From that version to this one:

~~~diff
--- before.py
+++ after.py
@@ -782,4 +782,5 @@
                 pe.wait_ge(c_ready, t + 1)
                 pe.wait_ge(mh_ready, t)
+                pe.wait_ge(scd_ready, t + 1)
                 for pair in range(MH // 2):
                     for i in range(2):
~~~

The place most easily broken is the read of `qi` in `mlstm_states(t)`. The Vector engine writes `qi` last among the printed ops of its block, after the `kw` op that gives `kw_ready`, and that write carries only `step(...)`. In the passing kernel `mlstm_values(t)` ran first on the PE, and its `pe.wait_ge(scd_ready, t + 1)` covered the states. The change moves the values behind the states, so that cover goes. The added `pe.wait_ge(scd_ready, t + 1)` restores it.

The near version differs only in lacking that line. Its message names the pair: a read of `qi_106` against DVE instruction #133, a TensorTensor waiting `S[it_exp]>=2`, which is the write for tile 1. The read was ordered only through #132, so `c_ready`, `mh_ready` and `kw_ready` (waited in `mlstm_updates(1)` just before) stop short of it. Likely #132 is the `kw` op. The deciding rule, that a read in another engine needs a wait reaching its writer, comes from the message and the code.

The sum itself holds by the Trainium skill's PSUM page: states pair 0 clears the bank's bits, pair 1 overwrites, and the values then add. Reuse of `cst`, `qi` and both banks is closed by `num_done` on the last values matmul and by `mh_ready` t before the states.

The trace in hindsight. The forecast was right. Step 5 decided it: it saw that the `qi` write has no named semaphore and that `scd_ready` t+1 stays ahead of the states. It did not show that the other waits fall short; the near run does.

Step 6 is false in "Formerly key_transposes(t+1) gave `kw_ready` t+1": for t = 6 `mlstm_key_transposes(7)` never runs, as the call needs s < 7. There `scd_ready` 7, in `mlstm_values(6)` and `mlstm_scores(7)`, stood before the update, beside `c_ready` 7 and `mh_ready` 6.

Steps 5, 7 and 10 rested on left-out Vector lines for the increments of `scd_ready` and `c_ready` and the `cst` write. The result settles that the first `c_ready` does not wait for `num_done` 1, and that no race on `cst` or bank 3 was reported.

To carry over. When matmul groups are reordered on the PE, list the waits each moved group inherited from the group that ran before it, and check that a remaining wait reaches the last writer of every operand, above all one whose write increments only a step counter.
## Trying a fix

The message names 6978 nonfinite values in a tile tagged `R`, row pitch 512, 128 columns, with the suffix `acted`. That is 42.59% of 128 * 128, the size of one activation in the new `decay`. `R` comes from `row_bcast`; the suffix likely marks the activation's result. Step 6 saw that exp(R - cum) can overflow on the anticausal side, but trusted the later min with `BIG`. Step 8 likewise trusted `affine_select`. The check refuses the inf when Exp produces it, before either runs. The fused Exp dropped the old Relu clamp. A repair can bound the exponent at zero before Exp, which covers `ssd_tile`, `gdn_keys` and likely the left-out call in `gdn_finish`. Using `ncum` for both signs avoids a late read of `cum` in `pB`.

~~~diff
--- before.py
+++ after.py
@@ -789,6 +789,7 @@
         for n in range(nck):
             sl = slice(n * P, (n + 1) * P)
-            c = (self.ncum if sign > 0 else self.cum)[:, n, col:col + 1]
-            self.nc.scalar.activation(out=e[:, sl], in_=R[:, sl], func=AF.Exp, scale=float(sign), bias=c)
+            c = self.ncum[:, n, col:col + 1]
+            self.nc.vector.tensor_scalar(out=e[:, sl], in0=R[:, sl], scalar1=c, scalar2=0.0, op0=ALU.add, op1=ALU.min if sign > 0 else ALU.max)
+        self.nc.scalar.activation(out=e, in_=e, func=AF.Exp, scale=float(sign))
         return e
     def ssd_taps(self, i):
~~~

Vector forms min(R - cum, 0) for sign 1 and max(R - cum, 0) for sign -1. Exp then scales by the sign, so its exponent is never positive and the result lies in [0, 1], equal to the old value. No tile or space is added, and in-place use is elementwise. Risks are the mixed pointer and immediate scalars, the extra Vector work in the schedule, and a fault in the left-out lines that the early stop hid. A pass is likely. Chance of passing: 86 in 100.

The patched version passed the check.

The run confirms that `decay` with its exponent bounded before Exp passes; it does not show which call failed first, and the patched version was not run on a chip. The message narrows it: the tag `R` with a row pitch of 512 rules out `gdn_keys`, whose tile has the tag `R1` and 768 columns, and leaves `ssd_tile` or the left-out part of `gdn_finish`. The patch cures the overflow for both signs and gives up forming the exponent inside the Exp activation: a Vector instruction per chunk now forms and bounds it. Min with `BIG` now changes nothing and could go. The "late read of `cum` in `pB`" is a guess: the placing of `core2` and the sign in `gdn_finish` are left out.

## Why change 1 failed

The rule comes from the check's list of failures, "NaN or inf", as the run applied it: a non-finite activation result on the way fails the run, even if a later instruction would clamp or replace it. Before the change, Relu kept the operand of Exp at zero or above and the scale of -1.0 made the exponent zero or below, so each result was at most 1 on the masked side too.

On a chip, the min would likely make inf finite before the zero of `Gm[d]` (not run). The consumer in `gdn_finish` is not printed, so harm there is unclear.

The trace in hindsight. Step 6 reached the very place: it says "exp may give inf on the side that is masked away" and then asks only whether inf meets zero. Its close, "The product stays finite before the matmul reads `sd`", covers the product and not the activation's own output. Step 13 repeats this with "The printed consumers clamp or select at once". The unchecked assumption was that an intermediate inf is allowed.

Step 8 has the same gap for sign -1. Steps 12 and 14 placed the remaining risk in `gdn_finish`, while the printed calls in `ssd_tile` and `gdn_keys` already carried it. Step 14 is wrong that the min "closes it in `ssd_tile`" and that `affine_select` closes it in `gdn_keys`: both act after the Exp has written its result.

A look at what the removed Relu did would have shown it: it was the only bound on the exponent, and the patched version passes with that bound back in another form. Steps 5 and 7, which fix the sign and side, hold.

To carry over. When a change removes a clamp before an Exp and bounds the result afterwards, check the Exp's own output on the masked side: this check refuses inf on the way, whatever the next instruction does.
--
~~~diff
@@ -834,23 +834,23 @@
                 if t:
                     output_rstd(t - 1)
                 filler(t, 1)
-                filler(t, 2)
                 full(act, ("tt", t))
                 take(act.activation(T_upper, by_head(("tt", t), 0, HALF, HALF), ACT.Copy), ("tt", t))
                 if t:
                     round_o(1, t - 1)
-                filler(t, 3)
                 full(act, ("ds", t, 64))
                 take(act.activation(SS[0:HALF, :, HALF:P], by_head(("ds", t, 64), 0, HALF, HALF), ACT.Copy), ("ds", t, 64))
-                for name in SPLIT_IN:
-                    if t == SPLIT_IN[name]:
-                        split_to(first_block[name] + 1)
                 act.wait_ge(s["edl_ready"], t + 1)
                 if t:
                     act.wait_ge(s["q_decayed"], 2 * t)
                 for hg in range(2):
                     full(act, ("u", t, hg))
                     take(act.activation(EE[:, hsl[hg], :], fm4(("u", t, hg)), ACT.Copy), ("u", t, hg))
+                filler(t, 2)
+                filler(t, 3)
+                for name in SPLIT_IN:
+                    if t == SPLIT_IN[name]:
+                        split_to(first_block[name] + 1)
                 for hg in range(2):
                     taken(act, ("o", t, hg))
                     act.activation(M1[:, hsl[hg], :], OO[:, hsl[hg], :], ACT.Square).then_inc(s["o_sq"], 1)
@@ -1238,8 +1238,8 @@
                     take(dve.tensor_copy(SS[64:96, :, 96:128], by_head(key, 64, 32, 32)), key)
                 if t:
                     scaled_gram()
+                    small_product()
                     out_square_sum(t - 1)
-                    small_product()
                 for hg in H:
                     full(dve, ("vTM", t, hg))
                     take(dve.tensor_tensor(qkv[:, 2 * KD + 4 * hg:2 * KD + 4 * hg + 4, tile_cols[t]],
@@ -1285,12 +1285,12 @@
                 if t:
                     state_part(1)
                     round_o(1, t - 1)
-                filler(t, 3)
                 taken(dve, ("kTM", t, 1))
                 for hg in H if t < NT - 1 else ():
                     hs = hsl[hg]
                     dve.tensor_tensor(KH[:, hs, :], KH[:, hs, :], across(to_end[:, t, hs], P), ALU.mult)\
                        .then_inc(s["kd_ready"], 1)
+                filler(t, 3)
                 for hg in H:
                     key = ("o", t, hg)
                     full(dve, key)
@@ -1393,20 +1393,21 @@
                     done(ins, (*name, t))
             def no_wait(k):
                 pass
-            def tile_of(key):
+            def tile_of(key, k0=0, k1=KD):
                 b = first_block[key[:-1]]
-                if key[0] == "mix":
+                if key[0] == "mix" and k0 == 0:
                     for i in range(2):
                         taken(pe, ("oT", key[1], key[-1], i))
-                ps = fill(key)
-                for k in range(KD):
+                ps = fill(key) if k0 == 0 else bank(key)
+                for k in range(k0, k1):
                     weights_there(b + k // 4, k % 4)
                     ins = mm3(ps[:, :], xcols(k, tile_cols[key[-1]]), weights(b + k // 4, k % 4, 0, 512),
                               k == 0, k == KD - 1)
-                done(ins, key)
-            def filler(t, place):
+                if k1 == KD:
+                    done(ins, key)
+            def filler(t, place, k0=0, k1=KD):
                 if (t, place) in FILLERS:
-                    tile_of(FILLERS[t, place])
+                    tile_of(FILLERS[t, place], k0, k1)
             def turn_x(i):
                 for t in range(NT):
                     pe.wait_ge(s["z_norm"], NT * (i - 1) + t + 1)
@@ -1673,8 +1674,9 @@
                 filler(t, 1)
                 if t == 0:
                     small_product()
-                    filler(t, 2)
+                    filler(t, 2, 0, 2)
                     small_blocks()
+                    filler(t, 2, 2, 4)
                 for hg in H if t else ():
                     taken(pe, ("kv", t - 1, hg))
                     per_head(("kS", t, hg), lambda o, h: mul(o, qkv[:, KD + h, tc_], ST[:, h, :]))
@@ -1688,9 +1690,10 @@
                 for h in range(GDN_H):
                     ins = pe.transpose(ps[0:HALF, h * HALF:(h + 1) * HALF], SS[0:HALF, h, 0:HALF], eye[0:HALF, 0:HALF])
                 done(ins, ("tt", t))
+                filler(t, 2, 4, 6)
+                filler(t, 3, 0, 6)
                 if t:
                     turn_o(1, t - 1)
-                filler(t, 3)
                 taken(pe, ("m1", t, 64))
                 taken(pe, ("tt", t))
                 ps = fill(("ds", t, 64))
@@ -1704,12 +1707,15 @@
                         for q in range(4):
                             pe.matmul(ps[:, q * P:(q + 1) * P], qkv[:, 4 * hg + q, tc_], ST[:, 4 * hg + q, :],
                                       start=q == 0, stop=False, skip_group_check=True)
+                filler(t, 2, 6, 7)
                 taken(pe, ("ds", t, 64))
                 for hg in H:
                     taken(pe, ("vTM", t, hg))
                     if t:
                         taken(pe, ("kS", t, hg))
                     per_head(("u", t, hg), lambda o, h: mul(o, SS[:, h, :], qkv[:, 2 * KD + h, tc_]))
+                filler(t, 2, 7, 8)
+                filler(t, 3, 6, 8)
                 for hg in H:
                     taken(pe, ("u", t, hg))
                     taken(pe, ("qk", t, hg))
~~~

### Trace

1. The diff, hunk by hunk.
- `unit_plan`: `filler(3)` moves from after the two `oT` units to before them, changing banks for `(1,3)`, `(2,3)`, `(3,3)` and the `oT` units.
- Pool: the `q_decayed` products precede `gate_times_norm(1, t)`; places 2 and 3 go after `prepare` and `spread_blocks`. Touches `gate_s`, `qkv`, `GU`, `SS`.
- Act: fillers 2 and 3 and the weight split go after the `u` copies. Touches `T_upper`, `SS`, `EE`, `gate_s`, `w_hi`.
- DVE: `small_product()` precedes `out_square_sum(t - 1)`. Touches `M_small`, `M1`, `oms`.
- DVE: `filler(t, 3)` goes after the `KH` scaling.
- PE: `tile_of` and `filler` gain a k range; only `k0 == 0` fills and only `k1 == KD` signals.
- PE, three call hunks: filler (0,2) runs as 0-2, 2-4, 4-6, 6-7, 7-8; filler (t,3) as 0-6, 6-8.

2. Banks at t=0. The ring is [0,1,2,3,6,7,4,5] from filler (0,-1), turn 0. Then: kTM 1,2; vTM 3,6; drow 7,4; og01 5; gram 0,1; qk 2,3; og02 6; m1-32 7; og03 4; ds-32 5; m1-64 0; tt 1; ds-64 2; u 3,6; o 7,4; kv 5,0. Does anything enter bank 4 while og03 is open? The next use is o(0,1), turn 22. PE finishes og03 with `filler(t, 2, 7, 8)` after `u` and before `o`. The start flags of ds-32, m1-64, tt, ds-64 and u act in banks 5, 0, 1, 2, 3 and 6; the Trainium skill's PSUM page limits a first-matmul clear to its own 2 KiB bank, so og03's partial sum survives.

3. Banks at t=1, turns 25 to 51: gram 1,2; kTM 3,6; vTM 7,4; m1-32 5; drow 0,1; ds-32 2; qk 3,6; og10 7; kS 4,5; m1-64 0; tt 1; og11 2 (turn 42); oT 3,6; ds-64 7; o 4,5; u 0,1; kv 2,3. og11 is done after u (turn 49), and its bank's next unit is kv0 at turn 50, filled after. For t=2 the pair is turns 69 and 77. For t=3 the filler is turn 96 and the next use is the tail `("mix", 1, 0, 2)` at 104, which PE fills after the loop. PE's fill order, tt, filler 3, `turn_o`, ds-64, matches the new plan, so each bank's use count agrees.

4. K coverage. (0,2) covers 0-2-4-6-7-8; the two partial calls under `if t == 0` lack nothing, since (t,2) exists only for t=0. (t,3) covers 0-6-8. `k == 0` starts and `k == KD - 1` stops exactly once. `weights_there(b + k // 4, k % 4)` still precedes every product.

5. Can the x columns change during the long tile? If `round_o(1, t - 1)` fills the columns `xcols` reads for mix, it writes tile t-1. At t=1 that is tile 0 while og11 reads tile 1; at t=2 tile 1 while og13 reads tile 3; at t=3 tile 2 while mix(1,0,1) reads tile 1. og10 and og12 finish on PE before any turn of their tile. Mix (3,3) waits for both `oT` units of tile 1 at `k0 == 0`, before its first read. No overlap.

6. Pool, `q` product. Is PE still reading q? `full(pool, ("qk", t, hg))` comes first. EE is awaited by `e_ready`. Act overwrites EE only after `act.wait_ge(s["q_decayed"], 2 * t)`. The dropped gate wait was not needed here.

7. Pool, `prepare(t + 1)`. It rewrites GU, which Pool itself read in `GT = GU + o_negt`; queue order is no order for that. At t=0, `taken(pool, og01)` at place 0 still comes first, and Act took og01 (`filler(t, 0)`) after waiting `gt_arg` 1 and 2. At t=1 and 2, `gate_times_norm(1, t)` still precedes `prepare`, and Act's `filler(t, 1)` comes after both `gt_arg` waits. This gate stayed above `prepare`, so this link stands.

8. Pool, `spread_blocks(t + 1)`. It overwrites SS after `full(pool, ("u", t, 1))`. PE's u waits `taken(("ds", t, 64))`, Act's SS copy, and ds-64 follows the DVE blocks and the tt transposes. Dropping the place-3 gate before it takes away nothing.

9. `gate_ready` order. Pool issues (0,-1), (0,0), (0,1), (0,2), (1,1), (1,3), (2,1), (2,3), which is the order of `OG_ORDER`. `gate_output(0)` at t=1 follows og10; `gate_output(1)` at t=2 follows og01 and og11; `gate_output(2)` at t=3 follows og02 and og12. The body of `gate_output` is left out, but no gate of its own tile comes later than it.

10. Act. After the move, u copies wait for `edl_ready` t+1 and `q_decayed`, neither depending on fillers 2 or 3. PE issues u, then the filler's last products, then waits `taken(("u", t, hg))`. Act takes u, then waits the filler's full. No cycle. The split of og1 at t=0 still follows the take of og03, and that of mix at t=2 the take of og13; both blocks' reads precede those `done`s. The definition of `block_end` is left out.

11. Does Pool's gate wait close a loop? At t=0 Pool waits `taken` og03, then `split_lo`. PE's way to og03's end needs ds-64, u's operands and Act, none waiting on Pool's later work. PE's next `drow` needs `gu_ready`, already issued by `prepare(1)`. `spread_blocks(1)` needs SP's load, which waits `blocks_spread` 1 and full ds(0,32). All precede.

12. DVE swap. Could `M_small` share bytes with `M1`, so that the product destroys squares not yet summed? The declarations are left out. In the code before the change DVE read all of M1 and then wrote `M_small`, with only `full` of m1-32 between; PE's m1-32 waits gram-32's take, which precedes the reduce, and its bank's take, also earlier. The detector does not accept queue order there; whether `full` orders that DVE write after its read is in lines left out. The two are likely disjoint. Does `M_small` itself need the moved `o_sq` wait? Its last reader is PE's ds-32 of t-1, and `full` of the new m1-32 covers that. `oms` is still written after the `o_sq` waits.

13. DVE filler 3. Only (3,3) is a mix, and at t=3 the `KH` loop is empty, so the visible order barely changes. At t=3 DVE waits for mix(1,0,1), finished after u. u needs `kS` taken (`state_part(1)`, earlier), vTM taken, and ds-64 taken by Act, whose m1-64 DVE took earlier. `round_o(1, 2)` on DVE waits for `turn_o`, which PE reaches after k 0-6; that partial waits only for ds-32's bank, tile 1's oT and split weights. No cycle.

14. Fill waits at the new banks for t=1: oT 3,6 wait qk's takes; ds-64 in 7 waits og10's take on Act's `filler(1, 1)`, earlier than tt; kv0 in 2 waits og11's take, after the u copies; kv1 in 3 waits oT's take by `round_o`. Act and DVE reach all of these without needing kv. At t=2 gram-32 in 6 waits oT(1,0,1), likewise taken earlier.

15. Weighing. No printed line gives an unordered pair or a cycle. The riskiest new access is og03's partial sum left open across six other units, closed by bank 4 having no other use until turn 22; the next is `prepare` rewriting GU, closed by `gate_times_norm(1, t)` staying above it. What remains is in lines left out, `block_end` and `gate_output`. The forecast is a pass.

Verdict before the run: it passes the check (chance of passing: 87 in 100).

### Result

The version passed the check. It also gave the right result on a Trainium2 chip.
* * *
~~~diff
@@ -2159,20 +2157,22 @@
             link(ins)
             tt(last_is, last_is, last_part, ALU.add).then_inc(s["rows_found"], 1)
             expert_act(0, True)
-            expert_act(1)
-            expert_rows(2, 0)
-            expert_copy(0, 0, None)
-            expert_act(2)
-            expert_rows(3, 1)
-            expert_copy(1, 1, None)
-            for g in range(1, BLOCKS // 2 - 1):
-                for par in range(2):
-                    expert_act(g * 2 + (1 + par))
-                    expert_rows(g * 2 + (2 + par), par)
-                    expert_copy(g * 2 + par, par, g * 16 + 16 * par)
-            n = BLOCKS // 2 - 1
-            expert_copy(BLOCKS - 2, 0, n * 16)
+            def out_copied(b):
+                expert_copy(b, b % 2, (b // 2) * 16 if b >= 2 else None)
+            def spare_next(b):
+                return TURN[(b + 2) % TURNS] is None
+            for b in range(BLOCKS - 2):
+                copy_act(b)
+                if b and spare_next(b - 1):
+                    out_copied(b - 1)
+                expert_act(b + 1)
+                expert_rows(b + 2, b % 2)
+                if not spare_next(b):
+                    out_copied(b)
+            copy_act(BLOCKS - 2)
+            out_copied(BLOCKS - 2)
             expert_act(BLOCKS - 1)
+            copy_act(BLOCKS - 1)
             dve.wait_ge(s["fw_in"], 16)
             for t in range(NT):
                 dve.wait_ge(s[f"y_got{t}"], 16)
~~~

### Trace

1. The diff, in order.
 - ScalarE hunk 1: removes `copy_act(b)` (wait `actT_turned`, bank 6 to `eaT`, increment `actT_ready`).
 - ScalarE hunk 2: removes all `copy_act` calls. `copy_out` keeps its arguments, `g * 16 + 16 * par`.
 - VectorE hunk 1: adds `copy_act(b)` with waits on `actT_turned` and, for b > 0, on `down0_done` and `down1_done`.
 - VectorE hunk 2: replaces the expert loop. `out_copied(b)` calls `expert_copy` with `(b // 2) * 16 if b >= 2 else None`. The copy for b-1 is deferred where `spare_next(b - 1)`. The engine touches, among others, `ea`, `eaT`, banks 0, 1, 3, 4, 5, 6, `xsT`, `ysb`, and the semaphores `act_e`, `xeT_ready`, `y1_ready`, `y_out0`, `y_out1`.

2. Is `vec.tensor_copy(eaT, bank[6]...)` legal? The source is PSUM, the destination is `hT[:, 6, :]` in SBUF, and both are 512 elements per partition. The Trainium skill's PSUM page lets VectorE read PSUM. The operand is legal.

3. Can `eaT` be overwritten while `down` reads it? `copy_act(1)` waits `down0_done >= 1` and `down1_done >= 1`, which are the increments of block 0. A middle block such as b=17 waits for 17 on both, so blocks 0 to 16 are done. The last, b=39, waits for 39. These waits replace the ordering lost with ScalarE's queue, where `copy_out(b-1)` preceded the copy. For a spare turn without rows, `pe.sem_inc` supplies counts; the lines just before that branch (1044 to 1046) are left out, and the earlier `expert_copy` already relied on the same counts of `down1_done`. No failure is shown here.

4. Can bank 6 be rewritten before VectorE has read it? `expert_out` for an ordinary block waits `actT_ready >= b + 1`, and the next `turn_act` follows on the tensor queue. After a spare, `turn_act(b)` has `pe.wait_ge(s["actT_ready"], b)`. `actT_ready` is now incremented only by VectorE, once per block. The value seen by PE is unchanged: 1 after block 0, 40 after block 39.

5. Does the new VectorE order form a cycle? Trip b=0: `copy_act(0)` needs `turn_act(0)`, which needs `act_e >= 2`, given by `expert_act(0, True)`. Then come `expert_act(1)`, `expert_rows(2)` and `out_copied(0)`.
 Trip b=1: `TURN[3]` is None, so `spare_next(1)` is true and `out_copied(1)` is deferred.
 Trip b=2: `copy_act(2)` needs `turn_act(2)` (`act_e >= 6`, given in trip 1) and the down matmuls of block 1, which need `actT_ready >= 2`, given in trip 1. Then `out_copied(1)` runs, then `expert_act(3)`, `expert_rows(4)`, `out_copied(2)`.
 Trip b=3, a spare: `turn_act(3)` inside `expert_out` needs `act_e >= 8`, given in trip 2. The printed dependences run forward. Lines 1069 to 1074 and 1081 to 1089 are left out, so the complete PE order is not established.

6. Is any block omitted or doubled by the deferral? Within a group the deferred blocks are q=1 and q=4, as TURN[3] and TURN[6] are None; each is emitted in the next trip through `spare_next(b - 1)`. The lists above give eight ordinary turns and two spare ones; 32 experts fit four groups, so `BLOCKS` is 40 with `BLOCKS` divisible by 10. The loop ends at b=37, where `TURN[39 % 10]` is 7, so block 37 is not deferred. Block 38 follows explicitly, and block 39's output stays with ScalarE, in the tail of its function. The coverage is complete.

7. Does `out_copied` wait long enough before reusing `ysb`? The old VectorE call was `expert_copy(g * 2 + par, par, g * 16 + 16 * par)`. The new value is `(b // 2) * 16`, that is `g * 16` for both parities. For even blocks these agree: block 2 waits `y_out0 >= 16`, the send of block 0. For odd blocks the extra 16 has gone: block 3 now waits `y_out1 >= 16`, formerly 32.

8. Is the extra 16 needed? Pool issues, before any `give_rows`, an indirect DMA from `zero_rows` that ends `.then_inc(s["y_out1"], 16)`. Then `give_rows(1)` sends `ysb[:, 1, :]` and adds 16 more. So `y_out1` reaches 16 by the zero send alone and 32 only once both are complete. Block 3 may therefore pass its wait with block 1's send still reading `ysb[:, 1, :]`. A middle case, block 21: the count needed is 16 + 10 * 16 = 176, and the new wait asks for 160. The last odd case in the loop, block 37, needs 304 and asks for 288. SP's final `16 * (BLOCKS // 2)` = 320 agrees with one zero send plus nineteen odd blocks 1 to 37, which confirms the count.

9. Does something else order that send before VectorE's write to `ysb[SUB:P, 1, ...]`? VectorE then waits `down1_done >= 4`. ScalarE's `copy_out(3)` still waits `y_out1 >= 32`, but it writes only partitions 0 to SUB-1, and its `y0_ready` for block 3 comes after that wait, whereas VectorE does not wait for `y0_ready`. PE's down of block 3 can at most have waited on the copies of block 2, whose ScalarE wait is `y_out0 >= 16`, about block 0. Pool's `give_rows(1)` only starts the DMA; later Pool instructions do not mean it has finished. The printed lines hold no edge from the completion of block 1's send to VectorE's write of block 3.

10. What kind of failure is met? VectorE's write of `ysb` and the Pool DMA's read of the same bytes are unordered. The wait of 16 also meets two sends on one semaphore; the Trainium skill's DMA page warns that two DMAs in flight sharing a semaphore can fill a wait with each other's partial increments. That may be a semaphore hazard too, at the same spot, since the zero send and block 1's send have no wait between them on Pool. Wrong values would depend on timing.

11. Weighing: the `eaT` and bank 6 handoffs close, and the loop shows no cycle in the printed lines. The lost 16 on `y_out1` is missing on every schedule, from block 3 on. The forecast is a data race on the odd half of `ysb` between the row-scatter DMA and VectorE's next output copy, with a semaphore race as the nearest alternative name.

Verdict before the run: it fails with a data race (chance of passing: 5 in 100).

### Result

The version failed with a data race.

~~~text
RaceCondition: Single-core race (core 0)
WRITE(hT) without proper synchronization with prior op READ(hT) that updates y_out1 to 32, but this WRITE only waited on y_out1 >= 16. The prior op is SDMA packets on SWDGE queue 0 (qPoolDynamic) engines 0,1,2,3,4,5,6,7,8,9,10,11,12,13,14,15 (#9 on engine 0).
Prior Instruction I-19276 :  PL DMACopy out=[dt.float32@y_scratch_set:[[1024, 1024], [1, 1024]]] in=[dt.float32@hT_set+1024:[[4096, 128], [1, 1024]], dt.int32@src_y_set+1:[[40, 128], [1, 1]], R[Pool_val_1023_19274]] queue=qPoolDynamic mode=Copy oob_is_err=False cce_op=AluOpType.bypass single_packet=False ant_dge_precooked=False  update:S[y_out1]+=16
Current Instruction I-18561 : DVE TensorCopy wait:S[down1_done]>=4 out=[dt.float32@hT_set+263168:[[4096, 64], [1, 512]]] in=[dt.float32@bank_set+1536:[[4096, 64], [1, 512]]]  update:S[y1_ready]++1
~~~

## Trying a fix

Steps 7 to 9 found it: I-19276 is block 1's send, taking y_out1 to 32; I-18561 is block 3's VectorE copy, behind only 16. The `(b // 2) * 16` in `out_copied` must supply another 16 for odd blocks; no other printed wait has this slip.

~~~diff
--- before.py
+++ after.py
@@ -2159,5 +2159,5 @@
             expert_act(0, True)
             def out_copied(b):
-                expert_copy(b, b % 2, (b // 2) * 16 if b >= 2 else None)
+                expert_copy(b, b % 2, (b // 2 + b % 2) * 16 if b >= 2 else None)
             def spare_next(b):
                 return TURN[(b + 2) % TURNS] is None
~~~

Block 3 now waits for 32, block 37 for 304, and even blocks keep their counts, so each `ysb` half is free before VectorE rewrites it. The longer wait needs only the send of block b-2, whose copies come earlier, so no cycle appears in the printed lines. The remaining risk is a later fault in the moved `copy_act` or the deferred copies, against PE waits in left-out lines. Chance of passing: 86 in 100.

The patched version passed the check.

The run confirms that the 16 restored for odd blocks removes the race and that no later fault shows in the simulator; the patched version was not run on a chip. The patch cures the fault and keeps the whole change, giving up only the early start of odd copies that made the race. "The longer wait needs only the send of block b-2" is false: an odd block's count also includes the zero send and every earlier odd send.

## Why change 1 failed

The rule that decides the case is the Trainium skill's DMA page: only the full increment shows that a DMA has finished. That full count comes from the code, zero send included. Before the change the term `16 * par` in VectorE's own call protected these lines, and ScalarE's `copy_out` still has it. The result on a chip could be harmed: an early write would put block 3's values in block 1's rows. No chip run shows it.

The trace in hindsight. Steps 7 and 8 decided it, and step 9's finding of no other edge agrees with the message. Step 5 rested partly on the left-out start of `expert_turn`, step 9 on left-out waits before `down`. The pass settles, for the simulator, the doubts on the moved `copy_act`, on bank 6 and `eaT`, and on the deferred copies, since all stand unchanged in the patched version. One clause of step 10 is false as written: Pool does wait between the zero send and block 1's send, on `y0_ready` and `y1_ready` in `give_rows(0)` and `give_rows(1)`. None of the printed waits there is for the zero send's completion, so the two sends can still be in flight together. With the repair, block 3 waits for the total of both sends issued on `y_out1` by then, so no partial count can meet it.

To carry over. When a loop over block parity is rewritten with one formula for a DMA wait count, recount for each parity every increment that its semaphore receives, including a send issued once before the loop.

(Brief) Give back, exactly as written, the stretch from the line with "Verdict before the run: it fails" through the line with "RaceCondition: Single-core race (core 0)", and no other lines from the records above.

(Reply to the exercise)
Verdict before the run: it fails with a data race (chance of passing: 5 in 100).

### Result

The version failed with a data race.

~~~text
RaceCondition: Single-core race (core 0)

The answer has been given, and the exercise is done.